Dataset entries:
BEGIN
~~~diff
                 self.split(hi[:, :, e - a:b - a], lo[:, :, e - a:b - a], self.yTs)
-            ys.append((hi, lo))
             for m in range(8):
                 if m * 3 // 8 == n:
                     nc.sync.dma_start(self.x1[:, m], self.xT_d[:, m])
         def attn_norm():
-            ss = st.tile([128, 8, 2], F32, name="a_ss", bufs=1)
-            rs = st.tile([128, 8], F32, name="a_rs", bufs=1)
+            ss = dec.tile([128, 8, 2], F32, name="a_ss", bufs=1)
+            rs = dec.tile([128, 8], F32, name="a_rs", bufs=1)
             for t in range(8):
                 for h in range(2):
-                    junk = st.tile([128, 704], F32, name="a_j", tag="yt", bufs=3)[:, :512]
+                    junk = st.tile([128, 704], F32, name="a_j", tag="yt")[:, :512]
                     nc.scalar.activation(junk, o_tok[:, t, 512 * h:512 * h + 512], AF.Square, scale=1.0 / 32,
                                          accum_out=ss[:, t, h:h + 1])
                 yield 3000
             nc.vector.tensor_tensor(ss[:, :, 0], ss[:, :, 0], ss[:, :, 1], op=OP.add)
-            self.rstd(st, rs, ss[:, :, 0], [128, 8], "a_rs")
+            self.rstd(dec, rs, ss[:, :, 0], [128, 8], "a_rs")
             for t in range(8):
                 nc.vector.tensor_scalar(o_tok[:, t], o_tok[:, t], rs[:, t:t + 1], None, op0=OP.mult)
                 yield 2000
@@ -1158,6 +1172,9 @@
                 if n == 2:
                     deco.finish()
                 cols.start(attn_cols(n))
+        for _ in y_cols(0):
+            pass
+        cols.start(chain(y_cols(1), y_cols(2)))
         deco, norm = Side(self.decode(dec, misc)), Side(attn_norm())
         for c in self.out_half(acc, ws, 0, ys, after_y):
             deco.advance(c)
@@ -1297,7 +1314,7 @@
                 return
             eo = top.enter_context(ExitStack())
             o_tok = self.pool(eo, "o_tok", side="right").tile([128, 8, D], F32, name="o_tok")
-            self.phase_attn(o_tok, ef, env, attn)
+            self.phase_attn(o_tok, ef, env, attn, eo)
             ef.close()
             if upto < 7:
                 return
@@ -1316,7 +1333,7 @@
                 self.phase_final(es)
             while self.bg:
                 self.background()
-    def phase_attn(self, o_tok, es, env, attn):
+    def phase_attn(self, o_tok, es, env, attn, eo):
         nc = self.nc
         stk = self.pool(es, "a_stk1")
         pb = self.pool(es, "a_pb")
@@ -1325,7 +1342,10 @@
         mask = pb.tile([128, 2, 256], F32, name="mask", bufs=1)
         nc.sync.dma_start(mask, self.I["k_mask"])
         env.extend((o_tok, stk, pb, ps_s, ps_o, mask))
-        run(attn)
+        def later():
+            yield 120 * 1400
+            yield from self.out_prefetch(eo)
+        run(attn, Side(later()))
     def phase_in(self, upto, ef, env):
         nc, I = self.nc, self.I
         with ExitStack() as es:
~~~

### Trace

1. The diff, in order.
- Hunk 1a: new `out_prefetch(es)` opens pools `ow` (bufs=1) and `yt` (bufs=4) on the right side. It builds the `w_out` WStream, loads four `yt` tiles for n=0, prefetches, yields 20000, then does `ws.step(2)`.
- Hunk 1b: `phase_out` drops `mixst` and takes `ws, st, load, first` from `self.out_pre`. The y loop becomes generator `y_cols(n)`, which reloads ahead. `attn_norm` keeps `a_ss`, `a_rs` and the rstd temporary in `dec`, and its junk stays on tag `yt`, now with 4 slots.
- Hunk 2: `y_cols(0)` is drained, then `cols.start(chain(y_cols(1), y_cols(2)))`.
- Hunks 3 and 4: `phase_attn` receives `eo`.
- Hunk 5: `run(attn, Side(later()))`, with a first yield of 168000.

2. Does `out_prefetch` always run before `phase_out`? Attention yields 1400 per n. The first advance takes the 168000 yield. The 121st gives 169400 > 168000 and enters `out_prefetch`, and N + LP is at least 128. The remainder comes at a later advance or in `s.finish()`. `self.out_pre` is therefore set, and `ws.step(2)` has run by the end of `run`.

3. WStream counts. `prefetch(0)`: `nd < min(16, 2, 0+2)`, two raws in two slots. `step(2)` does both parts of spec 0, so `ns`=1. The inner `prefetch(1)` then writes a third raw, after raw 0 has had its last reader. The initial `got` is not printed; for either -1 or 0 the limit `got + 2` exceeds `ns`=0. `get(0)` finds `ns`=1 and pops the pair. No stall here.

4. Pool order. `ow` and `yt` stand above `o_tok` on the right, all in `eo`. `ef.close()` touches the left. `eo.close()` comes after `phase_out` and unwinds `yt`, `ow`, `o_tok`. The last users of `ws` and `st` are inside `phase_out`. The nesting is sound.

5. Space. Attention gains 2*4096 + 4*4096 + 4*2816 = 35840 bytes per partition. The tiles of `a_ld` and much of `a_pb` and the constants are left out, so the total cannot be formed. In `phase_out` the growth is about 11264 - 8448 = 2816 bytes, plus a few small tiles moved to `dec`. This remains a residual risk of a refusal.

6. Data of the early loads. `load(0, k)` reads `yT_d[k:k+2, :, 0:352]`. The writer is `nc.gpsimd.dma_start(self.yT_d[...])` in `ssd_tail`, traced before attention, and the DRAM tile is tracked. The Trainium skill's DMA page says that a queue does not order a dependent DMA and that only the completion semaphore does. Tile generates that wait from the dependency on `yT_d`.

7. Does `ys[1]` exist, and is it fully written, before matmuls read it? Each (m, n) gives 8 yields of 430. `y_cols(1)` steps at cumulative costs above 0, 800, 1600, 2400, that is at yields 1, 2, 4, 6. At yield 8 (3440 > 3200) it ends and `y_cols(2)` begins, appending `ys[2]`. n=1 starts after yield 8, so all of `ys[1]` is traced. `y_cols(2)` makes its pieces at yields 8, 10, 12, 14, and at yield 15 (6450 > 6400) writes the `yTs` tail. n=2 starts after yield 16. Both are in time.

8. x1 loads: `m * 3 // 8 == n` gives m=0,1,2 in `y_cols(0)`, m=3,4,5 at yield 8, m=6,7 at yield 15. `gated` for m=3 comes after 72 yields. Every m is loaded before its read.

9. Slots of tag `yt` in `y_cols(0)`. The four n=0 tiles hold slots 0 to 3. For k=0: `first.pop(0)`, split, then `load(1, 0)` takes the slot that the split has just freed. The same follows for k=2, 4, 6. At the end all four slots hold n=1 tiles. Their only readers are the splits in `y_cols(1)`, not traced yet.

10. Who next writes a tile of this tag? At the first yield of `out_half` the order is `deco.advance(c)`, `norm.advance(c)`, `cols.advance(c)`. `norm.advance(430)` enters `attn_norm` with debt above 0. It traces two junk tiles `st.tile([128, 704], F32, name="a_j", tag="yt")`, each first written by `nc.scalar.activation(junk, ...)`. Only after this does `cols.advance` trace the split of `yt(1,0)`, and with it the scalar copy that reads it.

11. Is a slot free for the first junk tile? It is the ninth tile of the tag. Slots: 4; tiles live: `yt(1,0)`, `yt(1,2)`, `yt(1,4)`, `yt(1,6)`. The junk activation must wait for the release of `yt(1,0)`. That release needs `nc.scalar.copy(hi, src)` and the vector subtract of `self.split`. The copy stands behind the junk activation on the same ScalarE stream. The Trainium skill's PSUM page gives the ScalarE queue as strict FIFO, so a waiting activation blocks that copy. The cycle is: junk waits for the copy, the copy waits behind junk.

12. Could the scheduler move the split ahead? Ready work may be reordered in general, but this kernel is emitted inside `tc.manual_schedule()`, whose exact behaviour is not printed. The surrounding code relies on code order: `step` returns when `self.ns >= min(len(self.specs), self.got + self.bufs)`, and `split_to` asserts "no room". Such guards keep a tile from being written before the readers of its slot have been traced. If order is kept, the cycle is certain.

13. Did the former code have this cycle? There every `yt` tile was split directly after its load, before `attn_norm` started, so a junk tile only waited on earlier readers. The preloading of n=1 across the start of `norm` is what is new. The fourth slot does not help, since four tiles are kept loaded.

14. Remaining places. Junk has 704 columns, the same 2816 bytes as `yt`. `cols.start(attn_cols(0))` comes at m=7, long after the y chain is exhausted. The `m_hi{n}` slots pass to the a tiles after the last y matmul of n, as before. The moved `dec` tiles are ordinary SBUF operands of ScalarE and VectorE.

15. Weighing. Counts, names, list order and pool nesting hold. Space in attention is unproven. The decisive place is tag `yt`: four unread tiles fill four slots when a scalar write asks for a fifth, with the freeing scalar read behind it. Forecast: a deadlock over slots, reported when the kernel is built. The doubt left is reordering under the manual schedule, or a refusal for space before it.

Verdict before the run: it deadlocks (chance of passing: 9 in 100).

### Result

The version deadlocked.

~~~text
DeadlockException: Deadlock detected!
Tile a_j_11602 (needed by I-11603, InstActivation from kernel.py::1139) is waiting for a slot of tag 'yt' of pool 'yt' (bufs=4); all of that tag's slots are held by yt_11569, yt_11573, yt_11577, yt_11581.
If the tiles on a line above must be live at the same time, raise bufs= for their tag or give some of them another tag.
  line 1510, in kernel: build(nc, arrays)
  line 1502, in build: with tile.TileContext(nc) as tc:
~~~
END
With both ends included, please retype exactly the lines from the line containing "DeadlockException: Deadlock detected!" to the final line of the data.

◆ Your solution
DeadlockException: Deadlock detected!
Tile a_j_11602 (needed by I-11603, InstActivation from kernel.py::1139) is waiting for a slot of tag 'yt' of pool 'yt' (bufs=4); all of that tag's slots are held by yt_11569, yt_11573, yt_11577, yt_11581.
If the tiles on a line above must be live at the same time, raise bufs= for their tag or give some of them another tag.
  line 1510, in kernel: build(nc, arrays)
  line 1502, in build: with tile.TileContext(nc) as tc:
~~~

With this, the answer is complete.